◆ **YOUR TASK**: Only one stretch of the listing below is wanted. Give it again exactly, from the line with "dve.wait_ge(s_rm1, 1)" through the line with "mm = pe.transpose(ps[6".

◆ **RECORDS FOR THIS EXERCISE**:
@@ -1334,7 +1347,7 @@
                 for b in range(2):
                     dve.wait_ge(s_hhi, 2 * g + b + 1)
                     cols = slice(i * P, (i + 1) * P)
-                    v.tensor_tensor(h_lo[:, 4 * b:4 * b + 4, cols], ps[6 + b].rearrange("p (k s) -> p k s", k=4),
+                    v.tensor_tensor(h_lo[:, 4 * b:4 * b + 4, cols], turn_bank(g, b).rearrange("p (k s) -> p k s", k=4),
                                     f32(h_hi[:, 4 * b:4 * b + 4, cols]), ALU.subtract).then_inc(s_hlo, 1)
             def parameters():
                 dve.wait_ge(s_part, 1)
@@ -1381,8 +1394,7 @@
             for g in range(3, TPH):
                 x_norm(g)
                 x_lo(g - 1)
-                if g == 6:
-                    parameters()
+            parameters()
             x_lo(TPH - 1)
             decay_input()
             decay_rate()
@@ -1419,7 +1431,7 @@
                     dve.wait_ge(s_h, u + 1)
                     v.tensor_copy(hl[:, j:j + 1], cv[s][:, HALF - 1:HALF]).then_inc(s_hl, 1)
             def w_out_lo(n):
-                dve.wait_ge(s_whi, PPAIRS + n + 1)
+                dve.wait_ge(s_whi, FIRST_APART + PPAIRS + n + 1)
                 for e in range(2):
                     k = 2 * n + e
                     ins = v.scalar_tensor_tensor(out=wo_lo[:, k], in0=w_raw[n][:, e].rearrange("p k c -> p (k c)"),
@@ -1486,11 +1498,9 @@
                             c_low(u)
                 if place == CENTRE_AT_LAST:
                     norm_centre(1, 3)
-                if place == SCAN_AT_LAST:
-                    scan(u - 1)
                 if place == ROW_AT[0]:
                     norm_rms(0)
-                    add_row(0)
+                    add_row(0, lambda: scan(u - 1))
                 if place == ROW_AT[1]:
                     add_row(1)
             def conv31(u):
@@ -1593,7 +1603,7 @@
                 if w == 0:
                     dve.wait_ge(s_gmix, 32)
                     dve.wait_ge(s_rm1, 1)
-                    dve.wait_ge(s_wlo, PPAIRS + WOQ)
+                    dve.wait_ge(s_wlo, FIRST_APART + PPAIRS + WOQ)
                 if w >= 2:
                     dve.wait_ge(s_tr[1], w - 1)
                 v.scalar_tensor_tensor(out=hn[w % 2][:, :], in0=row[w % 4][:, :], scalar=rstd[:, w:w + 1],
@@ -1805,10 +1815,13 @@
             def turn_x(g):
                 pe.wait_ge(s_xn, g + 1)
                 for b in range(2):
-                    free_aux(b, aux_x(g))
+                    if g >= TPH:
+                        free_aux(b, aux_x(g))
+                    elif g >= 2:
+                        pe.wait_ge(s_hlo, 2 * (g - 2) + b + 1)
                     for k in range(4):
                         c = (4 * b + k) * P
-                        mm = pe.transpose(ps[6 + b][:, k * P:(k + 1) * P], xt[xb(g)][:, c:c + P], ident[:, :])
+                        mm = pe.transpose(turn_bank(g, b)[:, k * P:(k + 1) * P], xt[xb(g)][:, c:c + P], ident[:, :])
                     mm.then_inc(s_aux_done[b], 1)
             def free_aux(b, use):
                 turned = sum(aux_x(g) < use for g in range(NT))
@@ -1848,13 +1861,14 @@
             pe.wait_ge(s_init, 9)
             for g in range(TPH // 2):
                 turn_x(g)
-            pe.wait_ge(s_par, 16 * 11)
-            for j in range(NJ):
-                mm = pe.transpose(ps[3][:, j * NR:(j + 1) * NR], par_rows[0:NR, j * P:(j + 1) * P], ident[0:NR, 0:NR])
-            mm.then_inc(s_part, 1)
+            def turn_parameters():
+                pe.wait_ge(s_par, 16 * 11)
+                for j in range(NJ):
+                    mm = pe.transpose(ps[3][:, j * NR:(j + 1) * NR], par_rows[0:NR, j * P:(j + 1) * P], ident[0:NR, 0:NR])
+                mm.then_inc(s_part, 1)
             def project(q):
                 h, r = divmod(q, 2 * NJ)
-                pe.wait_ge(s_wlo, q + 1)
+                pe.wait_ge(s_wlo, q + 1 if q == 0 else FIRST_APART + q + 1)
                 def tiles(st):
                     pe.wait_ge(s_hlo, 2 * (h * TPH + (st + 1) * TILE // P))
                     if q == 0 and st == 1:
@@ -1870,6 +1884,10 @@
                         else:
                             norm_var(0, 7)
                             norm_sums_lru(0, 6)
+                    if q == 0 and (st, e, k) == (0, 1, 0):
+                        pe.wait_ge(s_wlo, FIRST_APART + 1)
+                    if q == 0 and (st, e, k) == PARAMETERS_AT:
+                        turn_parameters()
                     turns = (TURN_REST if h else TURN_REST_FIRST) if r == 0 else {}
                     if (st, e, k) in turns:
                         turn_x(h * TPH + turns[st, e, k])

* * *

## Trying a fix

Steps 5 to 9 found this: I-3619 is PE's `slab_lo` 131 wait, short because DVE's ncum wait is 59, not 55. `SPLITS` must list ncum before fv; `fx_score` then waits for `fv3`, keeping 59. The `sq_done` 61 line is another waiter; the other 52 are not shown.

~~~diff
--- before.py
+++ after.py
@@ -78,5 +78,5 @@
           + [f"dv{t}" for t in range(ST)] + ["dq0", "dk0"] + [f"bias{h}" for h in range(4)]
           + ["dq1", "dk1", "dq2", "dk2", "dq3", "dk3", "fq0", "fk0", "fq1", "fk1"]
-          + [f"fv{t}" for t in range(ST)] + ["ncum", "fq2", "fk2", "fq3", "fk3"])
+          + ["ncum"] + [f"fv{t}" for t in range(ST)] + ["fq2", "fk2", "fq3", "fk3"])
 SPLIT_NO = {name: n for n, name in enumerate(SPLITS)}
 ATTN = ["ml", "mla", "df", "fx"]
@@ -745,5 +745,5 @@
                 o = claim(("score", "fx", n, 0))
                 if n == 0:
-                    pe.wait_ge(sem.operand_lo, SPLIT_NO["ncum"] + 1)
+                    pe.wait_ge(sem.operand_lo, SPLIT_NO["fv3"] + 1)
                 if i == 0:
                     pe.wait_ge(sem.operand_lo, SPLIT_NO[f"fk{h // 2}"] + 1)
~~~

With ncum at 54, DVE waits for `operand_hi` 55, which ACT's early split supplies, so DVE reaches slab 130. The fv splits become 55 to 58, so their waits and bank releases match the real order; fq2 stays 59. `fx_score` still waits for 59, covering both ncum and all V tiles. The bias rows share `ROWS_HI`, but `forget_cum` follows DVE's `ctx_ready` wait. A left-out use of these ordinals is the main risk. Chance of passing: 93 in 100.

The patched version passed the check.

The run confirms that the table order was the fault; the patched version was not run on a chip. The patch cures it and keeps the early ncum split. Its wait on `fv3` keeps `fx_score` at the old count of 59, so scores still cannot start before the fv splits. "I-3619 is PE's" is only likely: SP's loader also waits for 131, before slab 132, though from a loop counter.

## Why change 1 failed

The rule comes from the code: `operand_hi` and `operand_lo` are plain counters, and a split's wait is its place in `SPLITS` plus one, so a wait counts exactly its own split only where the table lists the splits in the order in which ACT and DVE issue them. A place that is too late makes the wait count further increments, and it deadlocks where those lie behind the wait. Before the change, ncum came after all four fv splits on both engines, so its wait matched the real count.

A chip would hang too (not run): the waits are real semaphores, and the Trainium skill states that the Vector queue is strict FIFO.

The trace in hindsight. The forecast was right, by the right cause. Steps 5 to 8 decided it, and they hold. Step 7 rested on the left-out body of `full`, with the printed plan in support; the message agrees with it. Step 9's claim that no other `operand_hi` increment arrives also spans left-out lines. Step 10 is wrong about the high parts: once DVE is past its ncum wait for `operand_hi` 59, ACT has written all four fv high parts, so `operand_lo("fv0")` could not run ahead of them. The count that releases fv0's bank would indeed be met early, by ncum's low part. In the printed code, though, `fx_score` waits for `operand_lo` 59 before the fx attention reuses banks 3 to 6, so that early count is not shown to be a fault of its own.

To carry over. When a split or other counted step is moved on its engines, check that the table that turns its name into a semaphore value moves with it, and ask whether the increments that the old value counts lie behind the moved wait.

◆ **TASK RESULT**:
                     dve.wait_ge(s_rm1, 1)
-                    dve.wait_ge(s_wlo, PPAIRS + WOQ)
+                    dve.wait_ge(s_wlo, FIRST_APART + PPAIRS + WOQ)
                 if w >= 2:
                     dve.wait_ge(s_tr[1], w - 1)
                 v.scalar_tensor_tensor(out=hn[w % 2][:, :], in0=row[w % 4][:, :], scalar=rstd[:, w:w + 1],
@@ -1805,10 +1815,13 @@
             def turn_x(g):
                 pe.wait_ge(s_xn, g + 1)
                 for b in range(2):
-                    free_aux(b, aux_x(g))
+                    if g >= TPH:
+                        free_aux(b, aux_x(g))
+                    elif g >= 2:
+                        pe.wait_ge(s_hlo, 2 * (g - 2) + b + 1)
                     for k in range(4):
                         c = (4 * b + k) * P
-                        mm = pe.transpose(ps[6 + b][:, k * P:(k + 1) * P], xt[xb(g)][:, c:c + P], ident[:, :])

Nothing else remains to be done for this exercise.